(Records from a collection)
=== Section Start ===

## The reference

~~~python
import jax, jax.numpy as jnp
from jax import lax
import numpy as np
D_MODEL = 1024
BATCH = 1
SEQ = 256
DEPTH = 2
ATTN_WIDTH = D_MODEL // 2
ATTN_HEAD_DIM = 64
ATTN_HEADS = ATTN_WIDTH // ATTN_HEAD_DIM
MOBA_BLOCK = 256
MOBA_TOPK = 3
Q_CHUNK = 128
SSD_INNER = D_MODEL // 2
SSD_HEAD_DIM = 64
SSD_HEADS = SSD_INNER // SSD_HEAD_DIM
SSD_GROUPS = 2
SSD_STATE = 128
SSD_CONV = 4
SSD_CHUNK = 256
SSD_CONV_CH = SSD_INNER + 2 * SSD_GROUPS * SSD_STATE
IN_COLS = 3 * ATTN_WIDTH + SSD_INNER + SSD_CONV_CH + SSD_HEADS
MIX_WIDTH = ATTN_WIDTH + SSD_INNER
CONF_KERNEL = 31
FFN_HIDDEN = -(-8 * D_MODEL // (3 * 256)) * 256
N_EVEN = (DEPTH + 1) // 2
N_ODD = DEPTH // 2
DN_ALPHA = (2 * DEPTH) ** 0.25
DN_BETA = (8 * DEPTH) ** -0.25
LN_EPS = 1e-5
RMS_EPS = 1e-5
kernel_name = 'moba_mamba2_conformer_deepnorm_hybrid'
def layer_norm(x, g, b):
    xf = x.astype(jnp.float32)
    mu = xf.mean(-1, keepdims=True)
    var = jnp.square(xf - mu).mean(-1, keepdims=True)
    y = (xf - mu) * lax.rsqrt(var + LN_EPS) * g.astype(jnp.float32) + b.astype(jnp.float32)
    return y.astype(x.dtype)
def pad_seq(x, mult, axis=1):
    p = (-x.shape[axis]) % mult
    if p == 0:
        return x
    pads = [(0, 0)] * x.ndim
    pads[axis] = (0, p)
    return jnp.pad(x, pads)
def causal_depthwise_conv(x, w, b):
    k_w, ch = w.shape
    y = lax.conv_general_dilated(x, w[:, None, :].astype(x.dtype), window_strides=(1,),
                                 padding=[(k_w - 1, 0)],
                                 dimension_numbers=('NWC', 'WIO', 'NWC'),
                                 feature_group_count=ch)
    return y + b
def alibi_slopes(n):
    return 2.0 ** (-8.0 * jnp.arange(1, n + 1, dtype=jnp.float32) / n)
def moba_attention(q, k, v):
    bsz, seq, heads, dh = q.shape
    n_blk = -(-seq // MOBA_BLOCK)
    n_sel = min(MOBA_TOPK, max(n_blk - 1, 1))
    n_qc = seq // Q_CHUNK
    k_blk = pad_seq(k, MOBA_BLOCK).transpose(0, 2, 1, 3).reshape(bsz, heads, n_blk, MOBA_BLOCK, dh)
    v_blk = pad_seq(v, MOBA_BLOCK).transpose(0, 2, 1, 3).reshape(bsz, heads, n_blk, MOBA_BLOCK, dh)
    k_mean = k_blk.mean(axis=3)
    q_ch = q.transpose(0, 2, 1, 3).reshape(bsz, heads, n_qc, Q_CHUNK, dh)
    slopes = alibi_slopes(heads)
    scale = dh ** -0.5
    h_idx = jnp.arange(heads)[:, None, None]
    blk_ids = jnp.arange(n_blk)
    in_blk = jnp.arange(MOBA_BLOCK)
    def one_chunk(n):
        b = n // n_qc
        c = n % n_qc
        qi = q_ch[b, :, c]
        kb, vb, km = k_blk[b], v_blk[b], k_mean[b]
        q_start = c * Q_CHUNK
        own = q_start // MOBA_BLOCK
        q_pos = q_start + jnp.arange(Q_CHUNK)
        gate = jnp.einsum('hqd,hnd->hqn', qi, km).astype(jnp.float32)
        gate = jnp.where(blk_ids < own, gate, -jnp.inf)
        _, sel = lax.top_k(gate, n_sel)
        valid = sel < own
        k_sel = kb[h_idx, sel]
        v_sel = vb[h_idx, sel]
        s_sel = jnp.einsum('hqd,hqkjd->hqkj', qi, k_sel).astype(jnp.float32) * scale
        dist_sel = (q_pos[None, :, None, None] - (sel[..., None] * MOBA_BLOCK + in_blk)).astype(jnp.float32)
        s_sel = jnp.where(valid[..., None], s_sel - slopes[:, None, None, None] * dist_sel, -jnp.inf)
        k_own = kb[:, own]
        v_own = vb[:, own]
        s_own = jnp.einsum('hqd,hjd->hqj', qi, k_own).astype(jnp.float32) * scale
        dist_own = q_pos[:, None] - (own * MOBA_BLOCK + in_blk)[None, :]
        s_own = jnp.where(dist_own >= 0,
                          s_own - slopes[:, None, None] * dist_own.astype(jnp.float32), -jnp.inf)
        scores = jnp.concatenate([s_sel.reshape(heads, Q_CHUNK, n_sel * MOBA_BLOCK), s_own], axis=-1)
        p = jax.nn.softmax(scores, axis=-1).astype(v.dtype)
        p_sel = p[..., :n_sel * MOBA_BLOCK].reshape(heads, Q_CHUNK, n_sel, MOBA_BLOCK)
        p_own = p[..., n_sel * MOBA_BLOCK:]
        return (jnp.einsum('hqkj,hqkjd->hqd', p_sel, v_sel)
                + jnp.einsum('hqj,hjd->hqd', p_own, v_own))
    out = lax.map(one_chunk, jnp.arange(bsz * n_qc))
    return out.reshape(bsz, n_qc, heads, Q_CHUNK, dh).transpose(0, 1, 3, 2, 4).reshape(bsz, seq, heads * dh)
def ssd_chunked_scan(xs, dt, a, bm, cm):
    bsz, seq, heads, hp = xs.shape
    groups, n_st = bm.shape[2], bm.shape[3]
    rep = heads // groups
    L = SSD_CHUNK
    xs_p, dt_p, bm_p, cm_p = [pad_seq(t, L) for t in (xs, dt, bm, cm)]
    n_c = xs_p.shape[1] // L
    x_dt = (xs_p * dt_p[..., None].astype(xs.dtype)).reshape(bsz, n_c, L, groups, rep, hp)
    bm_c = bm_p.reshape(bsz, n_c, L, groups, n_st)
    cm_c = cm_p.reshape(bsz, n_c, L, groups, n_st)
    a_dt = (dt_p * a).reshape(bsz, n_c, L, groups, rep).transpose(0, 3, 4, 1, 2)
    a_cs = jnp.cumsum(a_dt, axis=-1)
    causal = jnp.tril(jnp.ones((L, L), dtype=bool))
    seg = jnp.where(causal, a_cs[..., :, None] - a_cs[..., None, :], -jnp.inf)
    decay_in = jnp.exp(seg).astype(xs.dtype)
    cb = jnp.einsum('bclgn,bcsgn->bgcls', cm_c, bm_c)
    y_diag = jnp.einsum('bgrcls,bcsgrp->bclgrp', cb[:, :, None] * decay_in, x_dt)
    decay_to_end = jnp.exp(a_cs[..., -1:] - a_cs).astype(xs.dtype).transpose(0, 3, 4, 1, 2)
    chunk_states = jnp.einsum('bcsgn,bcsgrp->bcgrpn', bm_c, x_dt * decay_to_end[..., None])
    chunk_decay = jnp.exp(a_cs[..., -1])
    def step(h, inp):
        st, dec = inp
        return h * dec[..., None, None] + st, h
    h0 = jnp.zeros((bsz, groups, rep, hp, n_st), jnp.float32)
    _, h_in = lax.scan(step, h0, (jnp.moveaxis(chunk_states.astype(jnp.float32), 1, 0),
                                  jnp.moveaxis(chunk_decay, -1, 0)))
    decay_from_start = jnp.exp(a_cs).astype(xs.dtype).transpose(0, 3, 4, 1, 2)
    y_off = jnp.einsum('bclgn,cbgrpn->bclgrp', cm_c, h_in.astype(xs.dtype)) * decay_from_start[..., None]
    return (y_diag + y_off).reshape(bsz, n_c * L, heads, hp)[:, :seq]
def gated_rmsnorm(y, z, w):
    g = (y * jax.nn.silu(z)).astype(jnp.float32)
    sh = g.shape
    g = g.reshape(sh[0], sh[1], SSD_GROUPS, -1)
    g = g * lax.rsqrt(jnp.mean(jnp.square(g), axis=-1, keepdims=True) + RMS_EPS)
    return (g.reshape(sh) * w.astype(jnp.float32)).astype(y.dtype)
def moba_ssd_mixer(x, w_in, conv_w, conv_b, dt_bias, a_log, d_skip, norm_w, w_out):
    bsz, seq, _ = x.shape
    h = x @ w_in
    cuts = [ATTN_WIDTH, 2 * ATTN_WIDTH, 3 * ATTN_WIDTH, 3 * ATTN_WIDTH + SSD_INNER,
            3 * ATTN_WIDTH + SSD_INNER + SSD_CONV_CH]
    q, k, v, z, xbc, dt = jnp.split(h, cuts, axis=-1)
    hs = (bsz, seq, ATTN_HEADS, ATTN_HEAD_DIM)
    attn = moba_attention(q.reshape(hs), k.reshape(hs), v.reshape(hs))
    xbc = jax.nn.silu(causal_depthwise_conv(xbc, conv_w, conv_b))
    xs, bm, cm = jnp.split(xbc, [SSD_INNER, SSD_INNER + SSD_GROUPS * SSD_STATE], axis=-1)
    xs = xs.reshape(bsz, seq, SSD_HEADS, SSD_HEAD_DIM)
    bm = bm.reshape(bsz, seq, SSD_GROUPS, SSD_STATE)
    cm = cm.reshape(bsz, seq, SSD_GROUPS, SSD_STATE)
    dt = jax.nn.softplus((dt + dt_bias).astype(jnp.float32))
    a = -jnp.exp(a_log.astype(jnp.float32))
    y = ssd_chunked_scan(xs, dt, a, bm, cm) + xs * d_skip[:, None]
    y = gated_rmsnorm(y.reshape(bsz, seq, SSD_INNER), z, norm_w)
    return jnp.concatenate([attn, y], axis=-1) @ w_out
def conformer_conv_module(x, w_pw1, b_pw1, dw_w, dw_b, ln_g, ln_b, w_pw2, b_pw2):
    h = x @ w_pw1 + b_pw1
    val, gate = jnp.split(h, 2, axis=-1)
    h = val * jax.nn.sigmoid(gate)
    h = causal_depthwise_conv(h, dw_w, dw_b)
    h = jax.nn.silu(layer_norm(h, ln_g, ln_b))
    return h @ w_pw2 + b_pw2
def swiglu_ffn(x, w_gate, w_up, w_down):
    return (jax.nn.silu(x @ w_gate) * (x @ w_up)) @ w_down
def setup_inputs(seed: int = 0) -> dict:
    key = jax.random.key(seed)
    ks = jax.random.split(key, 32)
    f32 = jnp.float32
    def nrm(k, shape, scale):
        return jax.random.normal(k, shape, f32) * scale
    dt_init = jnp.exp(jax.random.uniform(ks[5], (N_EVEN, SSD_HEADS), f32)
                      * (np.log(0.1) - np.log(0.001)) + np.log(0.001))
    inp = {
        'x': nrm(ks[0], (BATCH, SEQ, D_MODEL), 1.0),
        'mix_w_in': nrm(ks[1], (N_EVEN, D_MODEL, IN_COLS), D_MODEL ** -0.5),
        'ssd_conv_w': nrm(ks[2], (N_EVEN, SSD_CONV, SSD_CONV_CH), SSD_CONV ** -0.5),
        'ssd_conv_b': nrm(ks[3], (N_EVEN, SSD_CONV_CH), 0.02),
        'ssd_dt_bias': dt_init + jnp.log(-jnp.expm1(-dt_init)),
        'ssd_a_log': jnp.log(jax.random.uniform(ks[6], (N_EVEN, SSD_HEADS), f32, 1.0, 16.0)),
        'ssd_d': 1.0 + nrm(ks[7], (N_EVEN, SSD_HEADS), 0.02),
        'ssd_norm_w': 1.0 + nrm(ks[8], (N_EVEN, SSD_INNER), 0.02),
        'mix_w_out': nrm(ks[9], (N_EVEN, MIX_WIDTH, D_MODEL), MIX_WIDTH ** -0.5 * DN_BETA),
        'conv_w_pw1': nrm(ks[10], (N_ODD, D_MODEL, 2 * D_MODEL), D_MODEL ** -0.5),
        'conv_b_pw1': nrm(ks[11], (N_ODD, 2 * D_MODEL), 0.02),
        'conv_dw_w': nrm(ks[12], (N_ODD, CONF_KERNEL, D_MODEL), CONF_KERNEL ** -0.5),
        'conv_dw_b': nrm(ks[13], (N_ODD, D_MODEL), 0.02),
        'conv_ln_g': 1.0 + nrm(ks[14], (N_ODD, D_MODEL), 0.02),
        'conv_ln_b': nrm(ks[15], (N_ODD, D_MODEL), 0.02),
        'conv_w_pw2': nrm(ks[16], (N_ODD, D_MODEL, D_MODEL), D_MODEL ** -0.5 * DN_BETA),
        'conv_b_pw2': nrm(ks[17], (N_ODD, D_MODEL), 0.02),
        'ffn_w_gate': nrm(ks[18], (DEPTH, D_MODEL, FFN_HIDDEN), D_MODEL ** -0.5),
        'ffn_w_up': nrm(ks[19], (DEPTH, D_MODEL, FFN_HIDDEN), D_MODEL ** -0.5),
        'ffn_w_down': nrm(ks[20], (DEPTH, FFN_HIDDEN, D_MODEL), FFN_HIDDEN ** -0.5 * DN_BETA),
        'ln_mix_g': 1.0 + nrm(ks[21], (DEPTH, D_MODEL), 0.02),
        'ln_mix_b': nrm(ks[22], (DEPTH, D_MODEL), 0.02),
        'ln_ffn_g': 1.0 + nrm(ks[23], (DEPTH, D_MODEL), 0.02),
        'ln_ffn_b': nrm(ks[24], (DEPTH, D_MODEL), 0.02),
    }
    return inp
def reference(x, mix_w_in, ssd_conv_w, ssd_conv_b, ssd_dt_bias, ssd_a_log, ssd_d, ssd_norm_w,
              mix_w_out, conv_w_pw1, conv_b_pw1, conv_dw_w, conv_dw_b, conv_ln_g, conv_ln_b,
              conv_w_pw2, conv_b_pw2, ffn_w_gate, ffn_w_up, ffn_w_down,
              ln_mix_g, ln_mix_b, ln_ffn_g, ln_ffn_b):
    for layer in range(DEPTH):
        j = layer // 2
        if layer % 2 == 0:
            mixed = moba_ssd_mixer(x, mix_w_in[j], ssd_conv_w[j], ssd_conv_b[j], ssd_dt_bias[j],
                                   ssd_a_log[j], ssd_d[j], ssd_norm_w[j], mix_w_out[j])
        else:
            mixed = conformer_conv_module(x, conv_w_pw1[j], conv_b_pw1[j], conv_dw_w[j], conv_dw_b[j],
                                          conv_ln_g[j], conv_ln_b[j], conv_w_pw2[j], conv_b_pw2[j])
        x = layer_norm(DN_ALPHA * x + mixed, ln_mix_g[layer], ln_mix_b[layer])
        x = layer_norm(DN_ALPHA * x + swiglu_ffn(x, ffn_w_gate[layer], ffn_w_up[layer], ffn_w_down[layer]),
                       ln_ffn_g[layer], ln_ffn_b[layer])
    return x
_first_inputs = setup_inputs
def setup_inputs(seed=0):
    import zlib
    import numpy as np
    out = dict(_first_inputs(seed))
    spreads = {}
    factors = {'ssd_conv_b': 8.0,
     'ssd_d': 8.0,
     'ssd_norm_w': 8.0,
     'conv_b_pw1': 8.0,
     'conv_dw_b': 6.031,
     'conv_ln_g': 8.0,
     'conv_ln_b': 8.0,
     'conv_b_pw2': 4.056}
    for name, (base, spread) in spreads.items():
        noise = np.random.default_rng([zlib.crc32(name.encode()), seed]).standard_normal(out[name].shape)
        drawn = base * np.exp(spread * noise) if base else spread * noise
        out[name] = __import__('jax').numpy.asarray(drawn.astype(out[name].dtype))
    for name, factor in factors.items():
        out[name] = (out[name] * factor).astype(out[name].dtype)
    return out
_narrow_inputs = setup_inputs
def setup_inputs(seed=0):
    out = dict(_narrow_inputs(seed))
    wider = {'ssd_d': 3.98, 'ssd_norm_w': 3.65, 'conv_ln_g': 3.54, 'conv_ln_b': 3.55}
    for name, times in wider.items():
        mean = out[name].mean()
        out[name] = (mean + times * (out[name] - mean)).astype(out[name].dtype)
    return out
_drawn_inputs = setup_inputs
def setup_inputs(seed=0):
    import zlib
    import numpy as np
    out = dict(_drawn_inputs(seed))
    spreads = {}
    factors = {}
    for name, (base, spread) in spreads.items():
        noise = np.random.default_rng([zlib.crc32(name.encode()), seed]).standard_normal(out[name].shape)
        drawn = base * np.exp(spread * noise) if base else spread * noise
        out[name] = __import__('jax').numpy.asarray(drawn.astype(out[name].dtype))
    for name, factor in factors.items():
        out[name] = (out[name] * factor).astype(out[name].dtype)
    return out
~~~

=== Section End ===

## Exercise brief
Which lines in the data hold the string "cuts"? Copy each of them.

## Result of this exercise
    cuts = [ATTN_WIDTH, 2 * ATTN_WIDTH, 3 * ATTN_WIDTH, 3 * ATTN_WIDTH + SSD_INNER,
    q, k, v, z, xbc, dt = jnp.split(h, cuts, axis=-1)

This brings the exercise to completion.